-------- The input --------
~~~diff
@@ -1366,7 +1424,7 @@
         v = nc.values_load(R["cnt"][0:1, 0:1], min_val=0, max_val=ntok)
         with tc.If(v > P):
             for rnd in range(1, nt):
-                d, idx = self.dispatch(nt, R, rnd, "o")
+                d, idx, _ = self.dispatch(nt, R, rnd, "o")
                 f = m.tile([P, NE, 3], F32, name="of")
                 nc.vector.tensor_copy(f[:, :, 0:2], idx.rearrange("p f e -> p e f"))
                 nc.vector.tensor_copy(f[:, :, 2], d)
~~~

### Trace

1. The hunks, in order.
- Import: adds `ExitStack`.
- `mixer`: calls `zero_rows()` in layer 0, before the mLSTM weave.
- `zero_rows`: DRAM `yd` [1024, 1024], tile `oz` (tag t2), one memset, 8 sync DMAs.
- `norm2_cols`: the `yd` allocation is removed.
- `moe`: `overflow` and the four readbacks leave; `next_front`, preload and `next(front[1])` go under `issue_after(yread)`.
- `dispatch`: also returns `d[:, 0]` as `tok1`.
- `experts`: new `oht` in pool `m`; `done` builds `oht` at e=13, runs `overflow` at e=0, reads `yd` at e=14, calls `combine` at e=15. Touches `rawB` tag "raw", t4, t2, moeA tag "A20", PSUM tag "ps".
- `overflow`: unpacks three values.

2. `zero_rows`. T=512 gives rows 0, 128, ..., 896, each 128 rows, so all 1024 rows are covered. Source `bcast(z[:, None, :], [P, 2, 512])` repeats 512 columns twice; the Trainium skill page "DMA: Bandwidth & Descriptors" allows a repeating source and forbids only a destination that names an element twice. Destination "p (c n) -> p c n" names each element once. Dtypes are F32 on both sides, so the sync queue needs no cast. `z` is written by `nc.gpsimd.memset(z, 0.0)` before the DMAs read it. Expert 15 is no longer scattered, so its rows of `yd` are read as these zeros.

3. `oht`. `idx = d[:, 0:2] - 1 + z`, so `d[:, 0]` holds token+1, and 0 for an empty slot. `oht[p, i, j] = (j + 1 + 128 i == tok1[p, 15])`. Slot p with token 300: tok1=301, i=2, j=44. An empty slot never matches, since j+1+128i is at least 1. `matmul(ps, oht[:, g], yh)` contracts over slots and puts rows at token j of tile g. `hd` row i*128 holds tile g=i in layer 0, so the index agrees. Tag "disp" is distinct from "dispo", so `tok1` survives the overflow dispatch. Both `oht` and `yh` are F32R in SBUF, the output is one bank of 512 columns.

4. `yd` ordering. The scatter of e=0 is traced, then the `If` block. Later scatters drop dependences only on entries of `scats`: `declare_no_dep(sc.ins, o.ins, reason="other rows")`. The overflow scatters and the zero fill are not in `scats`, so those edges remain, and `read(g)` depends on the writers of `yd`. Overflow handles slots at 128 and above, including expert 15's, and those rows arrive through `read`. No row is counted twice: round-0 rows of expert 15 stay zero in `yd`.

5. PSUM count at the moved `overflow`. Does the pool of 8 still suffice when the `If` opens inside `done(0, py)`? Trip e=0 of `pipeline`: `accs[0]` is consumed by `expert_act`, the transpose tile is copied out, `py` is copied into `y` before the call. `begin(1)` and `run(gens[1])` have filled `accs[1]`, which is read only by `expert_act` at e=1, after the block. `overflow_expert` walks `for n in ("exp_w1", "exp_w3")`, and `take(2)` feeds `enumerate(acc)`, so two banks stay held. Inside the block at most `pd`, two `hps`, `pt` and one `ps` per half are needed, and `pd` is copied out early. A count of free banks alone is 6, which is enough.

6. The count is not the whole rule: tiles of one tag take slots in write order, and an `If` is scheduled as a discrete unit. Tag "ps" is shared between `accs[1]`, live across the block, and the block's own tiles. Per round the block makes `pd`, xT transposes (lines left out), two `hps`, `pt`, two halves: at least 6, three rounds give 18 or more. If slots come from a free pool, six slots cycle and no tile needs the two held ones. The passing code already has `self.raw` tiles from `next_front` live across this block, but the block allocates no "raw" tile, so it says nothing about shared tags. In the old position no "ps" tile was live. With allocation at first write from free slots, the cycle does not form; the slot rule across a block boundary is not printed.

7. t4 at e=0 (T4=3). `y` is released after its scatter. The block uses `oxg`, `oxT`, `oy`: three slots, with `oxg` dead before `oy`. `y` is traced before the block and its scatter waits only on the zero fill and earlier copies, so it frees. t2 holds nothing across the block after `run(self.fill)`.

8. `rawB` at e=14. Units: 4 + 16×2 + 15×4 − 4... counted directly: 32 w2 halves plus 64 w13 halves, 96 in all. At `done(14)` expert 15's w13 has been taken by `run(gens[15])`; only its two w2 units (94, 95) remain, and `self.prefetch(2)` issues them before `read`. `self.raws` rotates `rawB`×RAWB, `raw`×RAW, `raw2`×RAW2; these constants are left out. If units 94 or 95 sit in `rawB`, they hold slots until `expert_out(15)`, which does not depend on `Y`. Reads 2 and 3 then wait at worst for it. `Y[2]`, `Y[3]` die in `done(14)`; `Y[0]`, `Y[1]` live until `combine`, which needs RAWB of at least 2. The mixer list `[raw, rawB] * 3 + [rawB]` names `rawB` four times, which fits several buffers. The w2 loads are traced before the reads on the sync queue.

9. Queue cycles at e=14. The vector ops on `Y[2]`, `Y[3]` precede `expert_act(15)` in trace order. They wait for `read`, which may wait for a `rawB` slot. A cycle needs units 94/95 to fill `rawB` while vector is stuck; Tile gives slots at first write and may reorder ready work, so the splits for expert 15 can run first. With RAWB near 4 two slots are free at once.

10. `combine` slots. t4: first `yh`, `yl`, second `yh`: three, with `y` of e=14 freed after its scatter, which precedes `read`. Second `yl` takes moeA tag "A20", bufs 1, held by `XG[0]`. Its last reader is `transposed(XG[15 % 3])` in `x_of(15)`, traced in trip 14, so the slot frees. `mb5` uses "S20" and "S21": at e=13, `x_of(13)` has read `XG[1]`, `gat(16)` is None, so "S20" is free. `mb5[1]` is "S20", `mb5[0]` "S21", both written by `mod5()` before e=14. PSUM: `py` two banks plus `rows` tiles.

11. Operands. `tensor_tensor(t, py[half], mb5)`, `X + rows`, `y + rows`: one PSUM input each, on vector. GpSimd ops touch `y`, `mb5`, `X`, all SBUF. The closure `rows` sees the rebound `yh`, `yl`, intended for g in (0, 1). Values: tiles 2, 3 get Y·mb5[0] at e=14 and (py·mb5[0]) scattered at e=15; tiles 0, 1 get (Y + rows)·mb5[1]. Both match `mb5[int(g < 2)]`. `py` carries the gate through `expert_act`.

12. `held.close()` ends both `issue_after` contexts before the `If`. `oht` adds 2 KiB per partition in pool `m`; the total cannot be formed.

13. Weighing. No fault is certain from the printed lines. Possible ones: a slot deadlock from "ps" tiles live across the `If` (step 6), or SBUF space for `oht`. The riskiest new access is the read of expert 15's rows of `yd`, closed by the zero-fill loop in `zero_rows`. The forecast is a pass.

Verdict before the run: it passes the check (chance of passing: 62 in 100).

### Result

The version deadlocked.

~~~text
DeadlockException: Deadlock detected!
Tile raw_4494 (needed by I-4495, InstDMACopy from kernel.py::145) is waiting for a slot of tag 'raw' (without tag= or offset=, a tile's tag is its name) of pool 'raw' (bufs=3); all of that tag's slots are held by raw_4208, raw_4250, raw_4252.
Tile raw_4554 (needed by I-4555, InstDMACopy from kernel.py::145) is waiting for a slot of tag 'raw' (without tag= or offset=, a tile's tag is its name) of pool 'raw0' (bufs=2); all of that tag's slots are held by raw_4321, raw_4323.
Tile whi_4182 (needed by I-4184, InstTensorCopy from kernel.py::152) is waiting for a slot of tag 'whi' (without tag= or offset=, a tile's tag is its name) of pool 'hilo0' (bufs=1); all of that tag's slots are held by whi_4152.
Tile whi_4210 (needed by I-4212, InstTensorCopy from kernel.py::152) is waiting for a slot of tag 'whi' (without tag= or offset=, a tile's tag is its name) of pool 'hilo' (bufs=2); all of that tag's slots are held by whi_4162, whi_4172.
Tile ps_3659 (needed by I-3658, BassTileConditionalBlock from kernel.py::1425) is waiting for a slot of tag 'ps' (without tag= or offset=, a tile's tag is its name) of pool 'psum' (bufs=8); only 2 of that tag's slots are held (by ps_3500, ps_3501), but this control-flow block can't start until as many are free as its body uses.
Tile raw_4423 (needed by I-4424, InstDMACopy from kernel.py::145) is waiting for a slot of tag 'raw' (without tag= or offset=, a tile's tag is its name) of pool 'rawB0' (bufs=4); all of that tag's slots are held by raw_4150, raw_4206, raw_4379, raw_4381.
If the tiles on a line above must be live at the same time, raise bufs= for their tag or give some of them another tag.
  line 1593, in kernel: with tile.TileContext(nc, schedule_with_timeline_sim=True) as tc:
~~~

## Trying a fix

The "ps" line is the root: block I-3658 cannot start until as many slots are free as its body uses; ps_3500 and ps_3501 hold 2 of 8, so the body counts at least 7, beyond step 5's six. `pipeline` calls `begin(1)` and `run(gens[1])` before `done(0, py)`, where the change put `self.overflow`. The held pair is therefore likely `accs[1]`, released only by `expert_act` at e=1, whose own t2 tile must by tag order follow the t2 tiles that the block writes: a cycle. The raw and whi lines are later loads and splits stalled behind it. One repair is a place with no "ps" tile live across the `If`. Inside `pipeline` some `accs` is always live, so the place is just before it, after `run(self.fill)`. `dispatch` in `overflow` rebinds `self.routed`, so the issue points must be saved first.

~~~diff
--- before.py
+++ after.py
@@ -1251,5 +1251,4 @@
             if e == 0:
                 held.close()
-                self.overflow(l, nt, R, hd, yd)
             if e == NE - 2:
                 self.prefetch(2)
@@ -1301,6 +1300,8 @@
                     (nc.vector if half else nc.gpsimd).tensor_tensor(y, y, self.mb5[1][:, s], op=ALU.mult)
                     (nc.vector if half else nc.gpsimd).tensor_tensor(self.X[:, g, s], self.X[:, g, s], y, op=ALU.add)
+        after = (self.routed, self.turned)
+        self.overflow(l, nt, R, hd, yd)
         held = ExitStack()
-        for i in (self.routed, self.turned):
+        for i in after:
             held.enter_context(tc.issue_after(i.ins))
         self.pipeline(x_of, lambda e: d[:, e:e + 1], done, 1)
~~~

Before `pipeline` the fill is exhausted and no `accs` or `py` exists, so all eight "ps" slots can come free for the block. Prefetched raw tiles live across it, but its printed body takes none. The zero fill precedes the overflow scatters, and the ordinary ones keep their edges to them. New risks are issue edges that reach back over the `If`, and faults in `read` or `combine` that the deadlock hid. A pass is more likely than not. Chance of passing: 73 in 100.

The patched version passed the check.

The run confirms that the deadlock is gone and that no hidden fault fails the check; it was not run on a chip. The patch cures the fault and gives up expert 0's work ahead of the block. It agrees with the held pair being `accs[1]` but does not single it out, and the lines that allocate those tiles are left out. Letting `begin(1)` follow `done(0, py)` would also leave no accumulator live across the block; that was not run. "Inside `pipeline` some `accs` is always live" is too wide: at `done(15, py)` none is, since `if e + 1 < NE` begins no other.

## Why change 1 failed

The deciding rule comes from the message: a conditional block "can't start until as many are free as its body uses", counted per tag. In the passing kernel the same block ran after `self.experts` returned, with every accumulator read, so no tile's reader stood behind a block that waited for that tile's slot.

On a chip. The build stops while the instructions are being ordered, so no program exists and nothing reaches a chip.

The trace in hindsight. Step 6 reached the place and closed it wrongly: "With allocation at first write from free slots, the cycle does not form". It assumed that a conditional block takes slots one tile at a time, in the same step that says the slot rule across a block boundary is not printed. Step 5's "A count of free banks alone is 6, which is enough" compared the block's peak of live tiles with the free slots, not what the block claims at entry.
--------
▶ _About this exercise_: After locating the line with "Tile whi_4210 (needed" in the material above, return it and each line after it exactly, ending at the line with "Tile ps_3659 (needed".

▶ _Task output_:
Tile whi_4210 (needed by I-4212, InstTensorCopy from kernel.py::152) is waiting for a slot of tag 'whi' (without tag= or offset=, a tile's tag is its name) of pool 'hilo' (bufs=2); all of that tag's slots are held by whi_4162, whi_4172.
Tile ps_3659 (needed by I-3658, BassTileConditionalBlock from kernel.py::1425) is waiting for a slot of tag 'ps' (without tag= or offset=, a tile's tag is its name) of pool 'psum' (bufs=8); only 2 of that tag's slots are held (by ps_3500, ps_3501), but this control-flow block can't start until as many are free as its body uses.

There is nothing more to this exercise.